*WHAT TO PRODUCE*:
Within the entries below, find each line containing the word "astype" and copy it.

_ _ _ _ _ _ _

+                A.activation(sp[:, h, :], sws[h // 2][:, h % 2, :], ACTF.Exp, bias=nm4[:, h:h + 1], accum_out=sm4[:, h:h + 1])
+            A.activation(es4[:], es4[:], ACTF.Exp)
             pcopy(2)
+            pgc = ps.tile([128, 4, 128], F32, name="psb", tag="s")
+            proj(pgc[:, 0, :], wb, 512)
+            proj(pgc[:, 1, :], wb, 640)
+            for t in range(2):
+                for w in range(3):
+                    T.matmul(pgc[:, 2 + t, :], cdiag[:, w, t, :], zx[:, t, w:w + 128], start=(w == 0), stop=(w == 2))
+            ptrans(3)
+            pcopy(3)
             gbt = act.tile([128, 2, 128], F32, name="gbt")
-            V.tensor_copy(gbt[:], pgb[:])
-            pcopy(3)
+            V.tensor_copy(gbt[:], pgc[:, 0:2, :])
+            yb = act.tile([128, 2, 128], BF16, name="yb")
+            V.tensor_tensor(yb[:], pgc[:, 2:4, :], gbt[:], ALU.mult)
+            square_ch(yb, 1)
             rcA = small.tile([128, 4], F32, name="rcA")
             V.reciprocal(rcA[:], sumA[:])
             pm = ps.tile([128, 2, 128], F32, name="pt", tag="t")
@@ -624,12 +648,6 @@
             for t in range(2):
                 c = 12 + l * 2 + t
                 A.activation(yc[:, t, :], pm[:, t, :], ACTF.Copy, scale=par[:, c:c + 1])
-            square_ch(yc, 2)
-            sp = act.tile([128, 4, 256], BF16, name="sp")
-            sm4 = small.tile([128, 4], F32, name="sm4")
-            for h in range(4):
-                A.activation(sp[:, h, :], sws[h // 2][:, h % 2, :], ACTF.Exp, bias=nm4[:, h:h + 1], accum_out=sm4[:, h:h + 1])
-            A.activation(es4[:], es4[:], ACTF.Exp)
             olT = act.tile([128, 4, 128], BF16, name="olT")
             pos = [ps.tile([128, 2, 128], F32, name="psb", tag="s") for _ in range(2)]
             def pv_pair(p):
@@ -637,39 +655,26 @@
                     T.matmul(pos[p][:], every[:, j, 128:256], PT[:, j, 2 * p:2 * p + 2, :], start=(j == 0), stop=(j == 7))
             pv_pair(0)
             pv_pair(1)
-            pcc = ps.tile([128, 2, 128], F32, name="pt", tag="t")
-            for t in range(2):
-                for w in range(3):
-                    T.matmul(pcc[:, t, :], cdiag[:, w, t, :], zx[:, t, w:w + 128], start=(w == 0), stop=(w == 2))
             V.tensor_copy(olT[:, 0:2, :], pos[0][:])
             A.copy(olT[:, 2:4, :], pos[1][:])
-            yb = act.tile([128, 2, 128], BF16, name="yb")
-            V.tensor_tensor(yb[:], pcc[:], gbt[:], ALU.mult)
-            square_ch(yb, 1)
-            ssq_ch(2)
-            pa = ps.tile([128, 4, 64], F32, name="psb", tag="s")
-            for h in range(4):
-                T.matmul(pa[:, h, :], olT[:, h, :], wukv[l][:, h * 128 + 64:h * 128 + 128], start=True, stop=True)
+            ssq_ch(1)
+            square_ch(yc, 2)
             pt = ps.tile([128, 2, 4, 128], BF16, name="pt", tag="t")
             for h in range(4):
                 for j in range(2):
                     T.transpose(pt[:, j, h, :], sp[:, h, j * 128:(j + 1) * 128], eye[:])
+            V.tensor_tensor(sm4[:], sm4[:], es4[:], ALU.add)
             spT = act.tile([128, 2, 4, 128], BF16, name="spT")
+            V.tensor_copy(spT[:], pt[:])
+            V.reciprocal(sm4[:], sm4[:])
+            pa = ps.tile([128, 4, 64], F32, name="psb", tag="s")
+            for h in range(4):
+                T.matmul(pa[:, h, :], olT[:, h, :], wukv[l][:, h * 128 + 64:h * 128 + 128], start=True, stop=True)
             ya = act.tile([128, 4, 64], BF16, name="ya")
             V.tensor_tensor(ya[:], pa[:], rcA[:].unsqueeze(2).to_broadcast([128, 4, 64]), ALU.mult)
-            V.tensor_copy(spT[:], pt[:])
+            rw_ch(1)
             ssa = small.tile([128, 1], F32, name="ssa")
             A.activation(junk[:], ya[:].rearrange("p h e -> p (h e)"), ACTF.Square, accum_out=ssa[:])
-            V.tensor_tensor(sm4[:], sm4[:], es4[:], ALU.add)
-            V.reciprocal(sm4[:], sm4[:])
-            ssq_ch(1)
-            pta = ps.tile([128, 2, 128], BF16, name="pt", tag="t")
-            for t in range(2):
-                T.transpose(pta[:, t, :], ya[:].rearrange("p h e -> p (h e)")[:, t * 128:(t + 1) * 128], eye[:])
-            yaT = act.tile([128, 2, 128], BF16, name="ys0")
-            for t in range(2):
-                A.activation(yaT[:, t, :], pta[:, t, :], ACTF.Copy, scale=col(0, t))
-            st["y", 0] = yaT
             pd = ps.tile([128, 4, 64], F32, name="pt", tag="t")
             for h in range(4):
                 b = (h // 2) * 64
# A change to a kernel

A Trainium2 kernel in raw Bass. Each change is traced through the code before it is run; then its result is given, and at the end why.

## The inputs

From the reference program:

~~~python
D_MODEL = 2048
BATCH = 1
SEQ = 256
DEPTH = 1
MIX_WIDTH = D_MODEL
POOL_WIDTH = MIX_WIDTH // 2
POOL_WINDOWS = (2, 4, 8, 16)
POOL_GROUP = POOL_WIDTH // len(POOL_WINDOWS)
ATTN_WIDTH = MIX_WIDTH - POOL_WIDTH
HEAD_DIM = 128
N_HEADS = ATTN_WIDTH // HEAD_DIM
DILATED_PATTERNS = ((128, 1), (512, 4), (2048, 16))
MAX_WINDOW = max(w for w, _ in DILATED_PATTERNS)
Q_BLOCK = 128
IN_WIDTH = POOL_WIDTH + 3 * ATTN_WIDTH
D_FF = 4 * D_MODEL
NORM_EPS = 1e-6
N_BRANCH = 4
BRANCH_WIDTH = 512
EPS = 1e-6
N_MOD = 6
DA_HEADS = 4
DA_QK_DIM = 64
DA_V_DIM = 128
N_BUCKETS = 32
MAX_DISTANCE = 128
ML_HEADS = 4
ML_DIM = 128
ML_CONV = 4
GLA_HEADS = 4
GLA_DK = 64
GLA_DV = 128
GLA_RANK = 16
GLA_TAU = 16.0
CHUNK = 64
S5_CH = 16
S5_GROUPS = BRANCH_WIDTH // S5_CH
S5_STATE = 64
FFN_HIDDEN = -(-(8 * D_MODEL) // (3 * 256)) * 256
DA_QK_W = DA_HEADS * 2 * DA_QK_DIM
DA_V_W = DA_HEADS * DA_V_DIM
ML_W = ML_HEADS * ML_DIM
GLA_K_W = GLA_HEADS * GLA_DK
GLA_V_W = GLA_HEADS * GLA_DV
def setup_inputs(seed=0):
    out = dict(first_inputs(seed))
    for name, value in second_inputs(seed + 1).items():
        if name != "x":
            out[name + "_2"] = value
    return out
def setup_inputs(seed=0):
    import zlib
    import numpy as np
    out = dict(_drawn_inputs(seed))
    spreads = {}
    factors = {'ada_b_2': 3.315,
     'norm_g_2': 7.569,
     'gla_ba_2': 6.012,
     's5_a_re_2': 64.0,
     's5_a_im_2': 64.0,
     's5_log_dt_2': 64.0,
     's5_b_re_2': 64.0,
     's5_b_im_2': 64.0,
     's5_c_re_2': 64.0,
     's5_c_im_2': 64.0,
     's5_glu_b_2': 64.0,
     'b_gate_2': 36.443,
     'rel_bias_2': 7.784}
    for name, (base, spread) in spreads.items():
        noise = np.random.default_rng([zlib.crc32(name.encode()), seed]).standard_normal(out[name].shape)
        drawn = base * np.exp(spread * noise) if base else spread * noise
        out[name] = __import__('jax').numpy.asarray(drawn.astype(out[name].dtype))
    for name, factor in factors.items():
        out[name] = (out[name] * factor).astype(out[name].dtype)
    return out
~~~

_ _ _ _ _ _ _

*ANSWER TO THIS EXERCISE*:
        out[name] = __import__('jax').numpy.asarray(drawn.astype(out[name].dtype))
        out[name] = (out[name] * factor).astype(out[name].dtype)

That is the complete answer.